Data entries:

◇ ◇ ◇ ◇ ◇

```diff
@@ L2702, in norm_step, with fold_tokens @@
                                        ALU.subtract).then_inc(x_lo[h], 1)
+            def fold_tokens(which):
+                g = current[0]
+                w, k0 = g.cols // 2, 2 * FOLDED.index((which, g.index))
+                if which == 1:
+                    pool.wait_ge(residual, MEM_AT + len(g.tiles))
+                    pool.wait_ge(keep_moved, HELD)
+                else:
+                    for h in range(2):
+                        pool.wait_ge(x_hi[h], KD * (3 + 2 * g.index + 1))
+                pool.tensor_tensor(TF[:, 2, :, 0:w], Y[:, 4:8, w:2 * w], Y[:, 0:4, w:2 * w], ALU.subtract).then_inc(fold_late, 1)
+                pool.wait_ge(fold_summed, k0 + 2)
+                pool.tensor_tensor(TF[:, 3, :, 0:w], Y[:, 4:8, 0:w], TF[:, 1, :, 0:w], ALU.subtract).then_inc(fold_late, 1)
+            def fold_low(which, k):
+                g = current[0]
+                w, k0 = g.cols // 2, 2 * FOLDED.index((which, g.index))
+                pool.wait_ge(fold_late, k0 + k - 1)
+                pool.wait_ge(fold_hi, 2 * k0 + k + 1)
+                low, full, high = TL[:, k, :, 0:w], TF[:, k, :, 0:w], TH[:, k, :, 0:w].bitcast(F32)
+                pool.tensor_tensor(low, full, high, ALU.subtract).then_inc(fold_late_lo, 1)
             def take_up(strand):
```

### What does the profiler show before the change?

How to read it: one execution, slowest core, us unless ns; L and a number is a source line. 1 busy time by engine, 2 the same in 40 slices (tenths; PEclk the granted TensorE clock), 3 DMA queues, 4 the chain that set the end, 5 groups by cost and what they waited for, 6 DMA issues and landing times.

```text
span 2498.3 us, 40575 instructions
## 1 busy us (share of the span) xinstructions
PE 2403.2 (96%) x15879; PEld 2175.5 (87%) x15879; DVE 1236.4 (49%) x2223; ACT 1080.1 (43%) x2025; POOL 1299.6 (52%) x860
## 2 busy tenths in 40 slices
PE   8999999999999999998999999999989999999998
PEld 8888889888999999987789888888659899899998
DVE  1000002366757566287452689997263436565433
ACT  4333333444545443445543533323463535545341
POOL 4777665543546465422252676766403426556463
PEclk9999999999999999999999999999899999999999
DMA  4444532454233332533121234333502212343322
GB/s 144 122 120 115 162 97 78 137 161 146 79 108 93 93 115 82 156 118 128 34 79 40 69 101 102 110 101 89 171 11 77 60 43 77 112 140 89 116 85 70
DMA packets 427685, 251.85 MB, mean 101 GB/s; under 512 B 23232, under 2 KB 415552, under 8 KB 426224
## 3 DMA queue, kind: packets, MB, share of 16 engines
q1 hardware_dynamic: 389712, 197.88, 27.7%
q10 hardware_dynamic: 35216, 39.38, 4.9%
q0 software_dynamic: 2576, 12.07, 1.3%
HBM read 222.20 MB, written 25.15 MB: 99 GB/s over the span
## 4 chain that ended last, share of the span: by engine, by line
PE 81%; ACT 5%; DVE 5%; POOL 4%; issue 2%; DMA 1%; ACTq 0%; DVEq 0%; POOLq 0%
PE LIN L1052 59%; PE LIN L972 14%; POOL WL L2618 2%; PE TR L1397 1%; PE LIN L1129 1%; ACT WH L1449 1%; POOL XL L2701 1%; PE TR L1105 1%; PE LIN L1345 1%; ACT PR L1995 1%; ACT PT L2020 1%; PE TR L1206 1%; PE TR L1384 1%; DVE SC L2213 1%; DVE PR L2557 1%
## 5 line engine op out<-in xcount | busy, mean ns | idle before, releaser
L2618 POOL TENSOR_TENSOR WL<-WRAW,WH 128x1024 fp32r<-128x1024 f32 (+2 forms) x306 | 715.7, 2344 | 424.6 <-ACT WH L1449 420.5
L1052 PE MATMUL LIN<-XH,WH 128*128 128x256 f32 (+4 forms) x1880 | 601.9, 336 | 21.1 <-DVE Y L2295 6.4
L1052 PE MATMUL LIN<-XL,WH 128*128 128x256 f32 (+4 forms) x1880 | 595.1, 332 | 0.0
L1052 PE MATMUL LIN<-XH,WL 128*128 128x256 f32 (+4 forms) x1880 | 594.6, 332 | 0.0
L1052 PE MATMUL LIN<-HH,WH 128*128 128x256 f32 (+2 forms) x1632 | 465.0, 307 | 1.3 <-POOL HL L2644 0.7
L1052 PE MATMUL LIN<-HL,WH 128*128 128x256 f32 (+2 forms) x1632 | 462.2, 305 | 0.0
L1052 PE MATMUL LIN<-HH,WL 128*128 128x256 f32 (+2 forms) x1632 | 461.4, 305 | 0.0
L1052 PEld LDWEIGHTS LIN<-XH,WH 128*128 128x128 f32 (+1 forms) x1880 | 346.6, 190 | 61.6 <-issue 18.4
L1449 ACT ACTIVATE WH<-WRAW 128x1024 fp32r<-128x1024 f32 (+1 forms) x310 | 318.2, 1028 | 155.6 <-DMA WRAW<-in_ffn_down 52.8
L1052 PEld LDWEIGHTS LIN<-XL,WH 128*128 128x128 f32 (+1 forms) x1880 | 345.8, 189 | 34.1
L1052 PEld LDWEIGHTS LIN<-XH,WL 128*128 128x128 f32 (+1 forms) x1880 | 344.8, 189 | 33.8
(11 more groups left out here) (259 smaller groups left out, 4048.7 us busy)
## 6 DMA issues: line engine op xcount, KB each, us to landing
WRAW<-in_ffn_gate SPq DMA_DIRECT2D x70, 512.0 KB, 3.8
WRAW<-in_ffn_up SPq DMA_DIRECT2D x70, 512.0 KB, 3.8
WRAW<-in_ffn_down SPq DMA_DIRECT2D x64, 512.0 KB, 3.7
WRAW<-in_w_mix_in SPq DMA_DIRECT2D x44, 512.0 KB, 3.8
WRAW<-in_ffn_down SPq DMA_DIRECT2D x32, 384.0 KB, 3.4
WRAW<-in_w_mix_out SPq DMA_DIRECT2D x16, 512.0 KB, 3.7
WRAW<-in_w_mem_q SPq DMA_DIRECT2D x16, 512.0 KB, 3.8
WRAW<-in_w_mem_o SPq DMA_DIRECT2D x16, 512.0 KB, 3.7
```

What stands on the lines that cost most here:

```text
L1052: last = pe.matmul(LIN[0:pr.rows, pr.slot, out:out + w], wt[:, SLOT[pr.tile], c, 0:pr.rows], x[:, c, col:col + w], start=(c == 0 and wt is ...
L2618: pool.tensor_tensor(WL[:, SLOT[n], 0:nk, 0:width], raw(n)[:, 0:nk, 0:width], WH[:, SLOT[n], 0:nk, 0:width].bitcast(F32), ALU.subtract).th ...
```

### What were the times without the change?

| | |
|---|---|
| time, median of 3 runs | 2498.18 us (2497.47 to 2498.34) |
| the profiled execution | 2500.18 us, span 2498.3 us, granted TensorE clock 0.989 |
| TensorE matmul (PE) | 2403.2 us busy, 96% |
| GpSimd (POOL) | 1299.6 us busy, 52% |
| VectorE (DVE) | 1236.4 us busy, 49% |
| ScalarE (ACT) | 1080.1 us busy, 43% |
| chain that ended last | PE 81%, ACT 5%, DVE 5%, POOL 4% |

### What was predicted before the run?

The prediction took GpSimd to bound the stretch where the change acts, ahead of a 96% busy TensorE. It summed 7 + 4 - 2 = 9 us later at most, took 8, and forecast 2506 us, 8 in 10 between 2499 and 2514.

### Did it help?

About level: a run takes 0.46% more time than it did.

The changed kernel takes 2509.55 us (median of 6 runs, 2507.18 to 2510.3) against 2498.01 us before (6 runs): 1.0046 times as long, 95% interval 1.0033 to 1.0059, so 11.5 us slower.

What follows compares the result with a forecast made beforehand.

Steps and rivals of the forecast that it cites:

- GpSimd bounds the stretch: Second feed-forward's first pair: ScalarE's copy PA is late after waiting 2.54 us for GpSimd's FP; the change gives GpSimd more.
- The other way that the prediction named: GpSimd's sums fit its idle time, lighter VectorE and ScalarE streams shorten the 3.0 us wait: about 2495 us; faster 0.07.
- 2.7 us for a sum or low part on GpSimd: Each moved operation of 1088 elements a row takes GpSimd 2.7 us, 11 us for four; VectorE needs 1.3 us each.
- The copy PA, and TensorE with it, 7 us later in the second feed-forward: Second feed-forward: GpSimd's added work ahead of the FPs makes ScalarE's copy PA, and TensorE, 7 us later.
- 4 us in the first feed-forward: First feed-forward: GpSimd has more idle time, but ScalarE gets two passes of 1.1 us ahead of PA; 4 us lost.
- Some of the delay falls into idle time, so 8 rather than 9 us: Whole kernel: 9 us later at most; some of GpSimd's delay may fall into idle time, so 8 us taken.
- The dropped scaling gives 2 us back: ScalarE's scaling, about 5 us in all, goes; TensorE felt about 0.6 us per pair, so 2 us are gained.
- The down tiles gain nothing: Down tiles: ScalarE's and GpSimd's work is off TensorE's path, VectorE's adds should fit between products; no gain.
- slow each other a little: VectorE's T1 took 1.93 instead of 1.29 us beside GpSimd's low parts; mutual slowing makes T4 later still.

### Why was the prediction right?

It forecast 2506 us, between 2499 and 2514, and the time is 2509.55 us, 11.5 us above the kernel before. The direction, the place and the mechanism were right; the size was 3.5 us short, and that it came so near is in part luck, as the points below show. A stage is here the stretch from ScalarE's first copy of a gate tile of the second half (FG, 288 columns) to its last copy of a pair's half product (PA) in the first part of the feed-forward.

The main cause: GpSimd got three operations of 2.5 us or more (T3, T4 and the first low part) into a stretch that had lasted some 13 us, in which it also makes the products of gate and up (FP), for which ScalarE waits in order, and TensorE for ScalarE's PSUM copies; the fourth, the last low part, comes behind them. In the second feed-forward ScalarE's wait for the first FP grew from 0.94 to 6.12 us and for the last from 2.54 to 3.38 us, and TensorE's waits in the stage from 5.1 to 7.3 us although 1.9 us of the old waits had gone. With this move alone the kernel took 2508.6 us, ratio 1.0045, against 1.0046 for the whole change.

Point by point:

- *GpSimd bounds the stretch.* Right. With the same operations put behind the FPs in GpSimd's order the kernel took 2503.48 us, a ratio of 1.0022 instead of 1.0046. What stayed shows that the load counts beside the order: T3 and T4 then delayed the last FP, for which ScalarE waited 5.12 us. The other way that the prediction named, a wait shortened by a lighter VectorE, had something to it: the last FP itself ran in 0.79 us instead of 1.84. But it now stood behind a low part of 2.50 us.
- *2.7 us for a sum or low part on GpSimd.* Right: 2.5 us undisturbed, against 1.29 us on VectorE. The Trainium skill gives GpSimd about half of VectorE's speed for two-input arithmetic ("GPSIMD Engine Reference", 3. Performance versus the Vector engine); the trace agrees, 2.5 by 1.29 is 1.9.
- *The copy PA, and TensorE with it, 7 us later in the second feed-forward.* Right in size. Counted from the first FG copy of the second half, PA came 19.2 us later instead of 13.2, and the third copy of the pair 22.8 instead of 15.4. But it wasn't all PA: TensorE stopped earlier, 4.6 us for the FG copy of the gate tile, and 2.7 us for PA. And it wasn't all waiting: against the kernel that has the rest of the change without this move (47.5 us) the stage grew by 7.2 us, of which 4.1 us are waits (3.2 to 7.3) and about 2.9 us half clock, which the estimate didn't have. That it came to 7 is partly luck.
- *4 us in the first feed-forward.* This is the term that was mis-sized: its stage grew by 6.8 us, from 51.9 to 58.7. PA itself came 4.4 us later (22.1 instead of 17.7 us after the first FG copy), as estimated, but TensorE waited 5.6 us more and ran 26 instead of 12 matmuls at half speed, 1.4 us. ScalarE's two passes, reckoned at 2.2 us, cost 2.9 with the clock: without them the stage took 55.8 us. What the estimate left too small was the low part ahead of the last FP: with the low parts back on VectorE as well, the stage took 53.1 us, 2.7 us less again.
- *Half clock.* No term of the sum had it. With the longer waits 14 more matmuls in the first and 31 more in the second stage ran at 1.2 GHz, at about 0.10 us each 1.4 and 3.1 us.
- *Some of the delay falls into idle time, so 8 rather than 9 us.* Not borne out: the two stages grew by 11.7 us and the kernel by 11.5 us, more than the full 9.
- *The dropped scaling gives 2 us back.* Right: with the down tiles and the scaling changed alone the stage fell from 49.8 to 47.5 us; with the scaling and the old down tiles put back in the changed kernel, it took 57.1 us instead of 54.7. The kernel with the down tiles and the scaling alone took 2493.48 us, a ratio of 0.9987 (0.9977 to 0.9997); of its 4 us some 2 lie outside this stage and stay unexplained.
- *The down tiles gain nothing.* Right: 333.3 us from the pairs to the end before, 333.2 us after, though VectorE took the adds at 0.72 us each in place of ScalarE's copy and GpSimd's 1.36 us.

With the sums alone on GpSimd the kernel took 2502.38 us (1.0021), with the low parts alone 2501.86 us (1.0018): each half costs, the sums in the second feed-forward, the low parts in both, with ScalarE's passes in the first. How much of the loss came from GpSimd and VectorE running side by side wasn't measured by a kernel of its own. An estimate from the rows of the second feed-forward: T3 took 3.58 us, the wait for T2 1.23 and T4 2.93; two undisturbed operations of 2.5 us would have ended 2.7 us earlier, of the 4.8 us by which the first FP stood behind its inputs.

◇ ◇ ◇ ◇ ◇

- **YOUR TASK**
Starting from the line that contains "- *The down", give again every line to the last line of the data, exactly. Include nothing else.

- **RESULT OF THE EXERCISE**
- *The down tiles gain nothing.* Right: 333.3 us from the pairs to the end before, 333.2 us after, though VectorE took the adds at 0.72 us each in place of ScalarE's copy and GpSimd's 1.36 us.

With the sums alone on GpSimd the kernel took 2502.38 us (1.0021), with the low parts alone 2501.86 us (1.0018): each half costs, the sums in the second feed-forward, the low parts in both, with ScalarE's passes in the first. How much of the loss came from GpSimd and VectorE running side by side wasn't measured by a kernel of its own. An estimate from the rows of the second feed-forward: T3 took 3.58 us, the wait for T2 1.23 and T4 2.93; two undisturbed operations of 2.5 us would have ended 2.7 us earlier, of the 4.8 us by which the first FP stood behind its inputs.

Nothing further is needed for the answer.